Scan the material for the word "bytes", and copy each line where it shows up.
====
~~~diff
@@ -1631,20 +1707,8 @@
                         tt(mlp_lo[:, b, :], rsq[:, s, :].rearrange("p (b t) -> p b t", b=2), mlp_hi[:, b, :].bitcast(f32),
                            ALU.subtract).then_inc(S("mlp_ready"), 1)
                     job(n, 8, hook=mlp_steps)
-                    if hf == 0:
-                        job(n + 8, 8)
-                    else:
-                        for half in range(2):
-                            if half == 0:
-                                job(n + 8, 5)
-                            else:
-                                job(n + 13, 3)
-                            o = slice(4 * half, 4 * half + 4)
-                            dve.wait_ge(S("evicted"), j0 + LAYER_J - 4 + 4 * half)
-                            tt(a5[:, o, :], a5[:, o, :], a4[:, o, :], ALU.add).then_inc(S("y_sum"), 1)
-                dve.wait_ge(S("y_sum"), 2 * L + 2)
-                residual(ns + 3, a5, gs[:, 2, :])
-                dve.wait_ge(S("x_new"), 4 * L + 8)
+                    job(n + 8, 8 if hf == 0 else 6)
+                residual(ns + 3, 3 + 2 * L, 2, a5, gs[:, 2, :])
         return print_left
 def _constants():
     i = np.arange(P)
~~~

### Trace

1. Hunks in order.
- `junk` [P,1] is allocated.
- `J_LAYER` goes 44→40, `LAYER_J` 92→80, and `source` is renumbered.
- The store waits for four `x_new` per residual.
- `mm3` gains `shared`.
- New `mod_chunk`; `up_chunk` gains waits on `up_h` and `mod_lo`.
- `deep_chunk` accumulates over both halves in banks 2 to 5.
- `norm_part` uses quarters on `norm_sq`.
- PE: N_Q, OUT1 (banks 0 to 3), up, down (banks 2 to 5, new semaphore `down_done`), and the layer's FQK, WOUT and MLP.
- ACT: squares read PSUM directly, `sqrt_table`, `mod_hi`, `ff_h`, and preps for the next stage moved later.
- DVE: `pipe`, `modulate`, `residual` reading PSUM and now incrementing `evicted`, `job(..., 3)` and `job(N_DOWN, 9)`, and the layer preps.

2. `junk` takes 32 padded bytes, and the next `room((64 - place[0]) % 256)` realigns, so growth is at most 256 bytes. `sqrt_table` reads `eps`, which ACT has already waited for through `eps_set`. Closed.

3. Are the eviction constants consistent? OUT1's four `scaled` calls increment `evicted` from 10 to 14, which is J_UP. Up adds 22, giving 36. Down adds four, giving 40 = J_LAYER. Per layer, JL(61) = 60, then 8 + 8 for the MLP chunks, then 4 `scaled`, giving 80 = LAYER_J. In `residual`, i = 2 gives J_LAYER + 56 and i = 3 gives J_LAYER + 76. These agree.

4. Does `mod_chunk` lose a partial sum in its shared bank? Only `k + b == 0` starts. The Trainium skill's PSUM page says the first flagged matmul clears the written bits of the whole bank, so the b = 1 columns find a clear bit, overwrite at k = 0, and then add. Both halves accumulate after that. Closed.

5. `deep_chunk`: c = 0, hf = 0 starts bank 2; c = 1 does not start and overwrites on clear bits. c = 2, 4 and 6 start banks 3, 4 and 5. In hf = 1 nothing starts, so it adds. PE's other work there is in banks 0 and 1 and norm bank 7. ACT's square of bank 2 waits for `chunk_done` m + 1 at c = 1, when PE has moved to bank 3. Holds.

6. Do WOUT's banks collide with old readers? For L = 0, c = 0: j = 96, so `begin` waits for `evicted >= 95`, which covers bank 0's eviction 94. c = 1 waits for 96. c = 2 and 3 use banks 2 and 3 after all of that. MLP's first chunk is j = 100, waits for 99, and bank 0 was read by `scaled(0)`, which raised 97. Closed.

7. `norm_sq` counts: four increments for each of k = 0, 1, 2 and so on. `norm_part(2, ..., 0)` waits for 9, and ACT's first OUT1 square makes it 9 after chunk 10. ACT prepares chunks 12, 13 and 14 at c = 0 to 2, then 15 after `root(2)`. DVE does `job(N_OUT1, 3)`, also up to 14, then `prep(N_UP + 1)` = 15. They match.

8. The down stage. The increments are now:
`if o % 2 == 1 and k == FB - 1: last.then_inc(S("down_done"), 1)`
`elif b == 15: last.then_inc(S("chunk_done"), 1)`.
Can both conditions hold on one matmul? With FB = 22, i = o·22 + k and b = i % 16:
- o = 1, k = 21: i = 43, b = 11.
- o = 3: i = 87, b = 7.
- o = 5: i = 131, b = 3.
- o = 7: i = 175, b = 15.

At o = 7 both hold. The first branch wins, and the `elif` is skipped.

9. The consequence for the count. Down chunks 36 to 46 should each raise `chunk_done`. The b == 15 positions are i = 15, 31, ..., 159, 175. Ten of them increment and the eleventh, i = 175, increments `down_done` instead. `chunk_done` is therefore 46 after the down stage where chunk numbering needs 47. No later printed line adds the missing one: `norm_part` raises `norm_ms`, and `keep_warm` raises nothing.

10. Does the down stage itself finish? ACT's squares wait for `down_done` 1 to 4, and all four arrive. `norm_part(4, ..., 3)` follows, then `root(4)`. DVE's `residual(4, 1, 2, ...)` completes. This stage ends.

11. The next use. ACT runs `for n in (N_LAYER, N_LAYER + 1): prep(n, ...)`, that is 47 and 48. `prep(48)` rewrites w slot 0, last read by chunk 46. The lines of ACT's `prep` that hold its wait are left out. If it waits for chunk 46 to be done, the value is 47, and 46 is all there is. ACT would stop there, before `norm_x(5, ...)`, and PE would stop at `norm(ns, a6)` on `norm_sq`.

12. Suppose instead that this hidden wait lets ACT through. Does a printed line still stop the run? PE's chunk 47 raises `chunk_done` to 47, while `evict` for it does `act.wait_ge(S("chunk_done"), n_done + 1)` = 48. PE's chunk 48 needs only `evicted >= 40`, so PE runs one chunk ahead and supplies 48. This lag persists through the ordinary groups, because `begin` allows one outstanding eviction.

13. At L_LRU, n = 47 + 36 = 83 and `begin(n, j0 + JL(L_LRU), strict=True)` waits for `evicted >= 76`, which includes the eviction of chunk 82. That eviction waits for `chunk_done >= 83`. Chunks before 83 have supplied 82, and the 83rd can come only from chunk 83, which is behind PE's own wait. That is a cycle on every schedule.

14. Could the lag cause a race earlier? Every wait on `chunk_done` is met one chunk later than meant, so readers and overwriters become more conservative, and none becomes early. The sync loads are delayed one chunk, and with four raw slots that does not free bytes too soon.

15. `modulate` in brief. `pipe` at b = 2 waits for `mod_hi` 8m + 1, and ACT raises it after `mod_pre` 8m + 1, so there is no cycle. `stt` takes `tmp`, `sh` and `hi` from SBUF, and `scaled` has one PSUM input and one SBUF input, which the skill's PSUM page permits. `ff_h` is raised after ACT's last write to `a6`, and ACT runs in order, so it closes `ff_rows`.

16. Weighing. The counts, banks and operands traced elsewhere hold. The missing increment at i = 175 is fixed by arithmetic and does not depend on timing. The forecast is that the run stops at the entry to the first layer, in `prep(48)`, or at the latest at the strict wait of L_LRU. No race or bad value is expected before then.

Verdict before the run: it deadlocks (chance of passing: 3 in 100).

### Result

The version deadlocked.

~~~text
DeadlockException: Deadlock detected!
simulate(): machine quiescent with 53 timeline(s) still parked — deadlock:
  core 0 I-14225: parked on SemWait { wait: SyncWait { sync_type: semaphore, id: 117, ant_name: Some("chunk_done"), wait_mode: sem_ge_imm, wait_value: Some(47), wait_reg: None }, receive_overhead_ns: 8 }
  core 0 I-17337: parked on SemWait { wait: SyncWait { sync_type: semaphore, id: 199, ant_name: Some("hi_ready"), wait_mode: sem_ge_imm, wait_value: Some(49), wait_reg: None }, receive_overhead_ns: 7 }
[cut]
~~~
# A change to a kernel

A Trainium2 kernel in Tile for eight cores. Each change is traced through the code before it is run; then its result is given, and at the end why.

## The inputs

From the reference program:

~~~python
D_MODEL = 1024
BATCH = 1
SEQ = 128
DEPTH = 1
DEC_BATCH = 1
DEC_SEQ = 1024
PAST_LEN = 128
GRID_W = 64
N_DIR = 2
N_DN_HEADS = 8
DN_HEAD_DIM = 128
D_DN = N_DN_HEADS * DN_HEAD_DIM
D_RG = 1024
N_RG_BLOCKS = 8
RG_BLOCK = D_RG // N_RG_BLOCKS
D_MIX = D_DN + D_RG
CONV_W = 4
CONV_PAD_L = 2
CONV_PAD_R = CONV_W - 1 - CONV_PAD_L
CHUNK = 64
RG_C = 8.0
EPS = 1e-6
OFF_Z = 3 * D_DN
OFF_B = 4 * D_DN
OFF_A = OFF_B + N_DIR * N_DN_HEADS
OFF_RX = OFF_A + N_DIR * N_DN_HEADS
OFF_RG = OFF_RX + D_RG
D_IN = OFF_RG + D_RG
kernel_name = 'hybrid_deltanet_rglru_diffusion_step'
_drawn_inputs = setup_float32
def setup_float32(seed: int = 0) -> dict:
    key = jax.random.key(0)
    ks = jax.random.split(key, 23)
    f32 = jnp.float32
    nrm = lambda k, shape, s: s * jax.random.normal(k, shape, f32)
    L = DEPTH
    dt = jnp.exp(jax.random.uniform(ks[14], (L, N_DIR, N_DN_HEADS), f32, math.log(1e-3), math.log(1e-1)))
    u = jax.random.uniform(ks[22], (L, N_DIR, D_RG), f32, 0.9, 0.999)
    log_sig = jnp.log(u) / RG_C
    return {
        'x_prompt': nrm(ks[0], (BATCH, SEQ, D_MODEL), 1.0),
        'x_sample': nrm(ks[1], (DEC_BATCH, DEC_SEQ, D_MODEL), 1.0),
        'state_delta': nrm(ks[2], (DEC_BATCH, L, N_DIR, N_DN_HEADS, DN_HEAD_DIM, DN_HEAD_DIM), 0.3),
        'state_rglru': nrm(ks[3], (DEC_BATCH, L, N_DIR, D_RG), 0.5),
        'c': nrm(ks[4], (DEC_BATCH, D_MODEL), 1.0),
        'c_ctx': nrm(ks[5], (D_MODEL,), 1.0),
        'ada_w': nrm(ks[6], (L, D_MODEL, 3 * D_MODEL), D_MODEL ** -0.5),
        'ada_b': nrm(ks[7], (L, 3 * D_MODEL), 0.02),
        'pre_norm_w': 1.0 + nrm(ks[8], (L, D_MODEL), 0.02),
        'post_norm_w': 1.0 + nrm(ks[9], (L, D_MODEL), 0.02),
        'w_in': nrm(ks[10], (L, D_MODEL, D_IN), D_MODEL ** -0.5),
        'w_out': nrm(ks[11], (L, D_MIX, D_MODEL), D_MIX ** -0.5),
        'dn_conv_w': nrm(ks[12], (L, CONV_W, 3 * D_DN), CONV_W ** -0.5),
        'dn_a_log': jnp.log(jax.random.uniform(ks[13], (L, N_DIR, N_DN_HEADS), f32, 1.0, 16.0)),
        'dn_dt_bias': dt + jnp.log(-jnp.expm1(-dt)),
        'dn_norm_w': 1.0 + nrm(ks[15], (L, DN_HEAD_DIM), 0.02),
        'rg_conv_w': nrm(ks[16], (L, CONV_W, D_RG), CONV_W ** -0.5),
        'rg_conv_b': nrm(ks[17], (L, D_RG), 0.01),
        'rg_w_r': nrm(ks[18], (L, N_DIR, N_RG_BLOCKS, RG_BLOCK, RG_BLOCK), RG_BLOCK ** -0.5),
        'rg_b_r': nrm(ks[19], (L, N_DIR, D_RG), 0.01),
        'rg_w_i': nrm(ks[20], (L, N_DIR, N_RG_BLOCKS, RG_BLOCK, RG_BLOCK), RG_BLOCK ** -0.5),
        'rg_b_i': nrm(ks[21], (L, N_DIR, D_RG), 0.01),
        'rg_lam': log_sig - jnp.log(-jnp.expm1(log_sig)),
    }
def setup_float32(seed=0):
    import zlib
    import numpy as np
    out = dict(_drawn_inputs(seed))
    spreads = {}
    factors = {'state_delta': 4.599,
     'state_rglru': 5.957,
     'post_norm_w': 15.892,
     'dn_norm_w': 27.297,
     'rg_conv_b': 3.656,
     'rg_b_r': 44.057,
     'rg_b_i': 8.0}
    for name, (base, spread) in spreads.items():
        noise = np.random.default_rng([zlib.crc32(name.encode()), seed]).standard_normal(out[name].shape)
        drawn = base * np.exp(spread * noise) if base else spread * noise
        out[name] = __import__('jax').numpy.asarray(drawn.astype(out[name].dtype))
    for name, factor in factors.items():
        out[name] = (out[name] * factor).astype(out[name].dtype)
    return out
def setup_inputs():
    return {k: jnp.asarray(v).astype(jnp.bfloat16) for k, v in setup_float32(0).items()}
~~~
====
# [Written answer]
2. `junk` takes 32 padded bytes, and the next `room((64 - place[0]) % 256)` realigns, so growth is at most 256 bytes. `sqrt_table` reads `eps`, which ACT has already waited for through `eps_set`. Closed.
14. Could the lag cause a race earlier? Every wait on `chunk_done` is met one chunk later than meant, so readers and overwriters become more conservative, and none becomes early. The sync loads are delayed one chunk, and with four raw slots that does not free bytes too soon.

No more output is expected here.